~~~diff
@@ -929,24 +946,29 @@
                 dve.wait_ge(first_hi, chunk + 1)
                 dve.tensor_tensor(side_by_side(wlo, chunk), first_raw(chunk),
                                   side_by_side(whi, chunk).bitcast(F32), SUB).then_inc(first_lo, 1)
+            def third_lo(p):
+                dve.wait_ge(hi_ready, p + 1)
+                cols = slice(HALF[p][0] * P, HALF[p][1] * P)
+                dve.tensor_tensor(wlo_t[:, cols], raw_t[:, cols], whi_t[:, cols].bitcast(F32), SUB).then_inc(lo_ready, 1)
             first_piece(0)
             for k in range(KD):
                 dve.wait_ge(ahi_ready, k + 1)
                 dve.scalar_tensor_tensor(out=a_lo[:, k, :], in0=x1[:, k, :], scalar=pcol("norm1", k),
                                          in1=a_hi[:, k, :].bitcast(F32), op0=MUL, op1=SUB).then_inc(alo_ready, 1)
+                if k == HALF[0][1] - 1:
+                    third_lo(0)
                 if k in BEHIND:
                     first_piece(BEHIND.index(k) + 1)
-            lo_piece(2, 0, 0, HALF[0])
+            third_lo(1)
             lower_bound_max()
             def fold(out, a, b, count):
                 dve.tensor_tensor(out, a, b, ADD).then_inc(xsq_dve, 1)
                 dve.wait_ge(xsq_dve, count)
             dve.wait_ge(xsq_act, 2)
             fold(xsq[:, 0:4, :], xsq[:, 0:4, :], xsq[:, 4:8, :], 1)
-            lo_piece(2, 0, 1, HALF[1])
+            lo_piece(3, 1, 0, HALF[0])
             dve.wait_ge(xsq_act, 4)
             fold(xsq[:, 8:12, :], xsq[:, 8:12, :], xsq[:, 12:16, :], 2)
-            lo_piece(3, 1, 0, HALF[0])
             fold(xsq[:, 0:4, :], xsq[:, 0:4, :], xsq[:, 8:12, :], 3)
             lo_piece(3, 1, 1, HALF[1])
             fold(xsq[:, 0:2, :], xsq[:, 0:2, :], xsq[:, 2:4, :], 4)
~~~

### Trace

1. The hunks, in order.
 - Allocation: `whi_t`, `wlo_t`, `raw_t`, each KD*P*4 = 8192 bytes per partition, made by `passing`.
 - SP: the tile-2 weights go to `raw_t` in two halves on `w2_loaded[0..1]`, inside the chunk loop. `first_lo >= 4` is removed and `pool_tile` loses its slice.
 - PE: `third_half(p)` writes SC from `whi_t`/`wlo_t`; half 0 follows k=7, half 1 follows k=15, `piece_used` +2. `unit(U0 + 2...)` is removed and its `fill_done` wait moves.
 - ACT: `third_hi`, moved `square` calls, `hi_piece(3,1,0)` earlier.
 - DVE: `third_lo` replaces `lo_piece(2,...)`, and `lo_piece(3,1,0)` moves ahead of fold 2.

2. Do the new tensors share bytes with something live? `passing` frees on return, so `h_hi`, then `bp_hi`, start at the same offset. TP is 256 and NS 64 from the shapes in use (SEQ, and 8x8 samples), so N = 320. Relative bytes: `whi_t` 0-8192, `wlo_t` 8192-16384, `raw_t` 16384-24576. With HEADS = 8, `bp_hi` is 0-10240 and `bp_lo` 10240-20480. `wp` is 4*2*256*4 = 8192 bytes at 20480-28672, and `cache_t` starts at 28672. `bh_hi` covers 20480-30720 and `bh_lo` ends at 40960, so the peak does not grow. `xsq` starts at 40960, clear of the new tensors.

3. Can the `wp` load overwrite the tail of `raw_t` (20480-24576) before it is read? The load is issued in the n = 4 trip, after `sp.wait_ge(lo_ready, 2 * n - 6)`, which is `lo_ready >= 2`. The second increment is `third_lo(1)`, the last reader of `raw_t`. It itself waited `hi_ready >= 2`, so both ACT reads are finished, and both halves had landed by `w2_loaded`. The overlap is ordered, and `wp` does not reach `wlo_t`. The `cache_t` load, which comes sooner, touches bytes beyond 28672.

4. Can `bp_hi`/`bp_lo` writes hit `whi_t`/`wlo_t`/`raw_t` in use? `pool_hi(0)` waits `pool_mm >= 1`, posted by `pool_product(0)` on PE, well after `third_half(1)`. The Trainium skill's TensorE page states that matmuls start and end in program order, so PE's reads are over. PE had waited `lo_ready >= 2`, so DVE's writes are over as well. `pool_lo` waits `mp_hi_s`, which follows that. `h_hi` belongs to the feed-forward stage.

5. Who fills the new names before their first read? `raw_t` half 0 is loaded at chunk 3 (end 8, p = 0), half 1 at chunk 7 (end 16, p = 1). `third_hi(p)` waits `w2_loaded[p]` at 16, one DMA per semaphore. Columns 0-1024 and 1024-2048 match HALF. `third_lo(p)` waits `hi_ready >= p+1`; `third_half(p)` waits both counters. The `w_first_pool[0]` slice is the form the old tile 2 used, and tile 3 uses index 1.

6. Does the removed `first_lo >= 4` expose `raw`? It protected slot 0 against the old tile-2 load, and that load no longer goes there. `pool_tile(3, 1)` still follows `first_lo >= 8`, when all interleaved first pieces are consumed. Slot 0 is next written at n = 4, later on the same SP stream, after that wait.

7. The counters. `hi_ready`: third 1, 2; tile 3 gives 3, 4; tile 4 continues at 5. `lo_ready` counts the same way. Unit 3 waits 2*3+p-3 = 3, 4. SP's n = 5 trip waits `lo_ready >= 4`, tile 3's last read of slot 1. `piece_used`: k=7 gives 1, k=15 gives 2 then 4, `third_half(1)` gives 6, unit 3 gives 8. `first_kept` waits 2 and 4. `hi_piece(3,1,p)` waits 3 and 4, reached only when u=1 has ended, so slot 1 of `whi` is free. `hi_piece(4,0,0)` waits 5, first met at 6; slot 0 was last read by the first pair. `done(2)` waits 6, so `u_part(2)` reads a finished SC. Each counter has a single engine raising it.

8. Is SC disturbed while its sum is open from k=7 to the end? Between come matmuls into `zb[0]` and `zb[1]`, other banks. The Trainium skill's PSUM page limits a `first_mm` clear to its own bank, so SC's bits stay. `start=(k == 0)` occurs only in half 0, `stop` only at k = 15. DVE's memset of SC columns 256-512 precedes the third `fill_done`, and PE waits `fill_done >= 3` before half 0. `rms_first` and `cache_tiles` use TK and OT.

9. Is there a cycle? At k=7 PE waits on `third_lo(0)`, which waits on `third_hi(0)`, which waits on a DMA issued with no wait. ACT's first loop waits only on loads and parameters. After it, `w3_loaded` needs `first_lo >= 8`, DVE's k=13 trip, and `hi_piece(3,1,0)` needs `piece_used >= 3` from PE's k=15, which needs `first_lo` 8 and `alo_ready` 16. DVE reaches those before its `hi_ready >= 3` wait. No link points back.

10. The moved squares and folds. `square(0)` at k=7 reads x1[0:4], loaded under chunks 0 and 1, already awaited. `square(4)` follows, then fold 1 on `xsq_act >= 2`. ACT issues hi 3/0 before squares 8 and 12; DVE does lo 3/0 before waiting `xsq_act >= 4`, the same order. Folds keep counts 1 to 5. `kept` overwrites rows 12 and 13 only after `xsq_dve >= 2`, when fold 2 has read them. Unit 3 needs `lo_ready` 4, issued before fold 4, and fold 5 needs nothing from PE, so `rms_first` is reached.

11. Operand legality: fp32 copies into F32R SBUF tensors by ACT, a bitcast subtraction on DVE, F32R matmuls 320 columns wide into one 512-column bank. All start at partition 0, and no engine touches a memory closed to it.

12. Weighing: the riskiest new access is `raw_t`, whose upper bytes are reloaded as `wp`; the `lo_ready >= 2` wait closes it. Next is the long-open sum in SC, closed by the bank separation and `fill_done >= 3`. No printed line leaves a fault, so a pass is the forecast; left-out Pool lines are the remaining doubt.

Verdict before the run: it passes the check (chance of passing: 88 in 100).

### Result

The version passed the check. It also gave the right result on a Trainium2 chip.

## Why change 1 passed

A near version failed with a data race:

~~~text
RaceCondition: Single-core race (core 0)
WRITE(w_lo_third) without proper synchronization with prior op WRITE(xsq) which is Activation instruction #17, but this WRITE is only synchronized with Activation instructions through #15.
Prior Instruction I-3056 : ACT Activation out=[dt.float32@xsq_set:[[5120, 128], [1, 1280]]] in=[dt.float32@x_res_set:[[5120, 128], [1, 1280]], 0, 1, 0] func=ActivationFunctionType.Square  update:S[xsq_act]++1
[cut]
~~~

**********

(WORK ITEM): Reproduce verbatim the lines above, from the line with "7. The counters." through the line with "8. Is SC disturbed".

(OUTPUT OF THE TASK):
7. The counters. `hi_ready`: third 1, 2; tile 3 gives 3, 4; tile 4 continues at 5. `lo_ready` counts the same way. Unit 3 waits 2*3+p-3 = 3, 4. SP's n = 5 trip waits `lo_ready >= 4`, tile 3's last read of slot 1. `piece_used`: k=7 gives 1, k=15 gives 2 then 4, `third_half(1)` gives 6, unit 3 gives 8. `first_kept` waits 2 and 4. `hi_piece(3,1,p)` waits 3 and 4, reached only when u=1 has ended, so slot 1 of `whi` is free. `hi_piece(4,0,0)` waits 5, first met at 6; slot 0 was last read by the first pair. `done(2)` waits 6, so `u_part(2)` reads a finished SC. Each counter has a single engine raising it.

8. Is SC disturbed while its sum is open from k=7 to the end? Between come matmuls into `zb[0]` and `zb[1]`, other banks. The Trainium skill's PSUM page limits a `first_mm` clear to its own bank, so SC's bits stay. `start=(k == 0)` occurs only in half 0, `stop` only at k = 15. DVE's memset of SC columns 256-512 precedes the third `fill_done`, and PE waits `fill_done >= 3` before half 0. `rms_first` and `cache_tiles` use TK and OT.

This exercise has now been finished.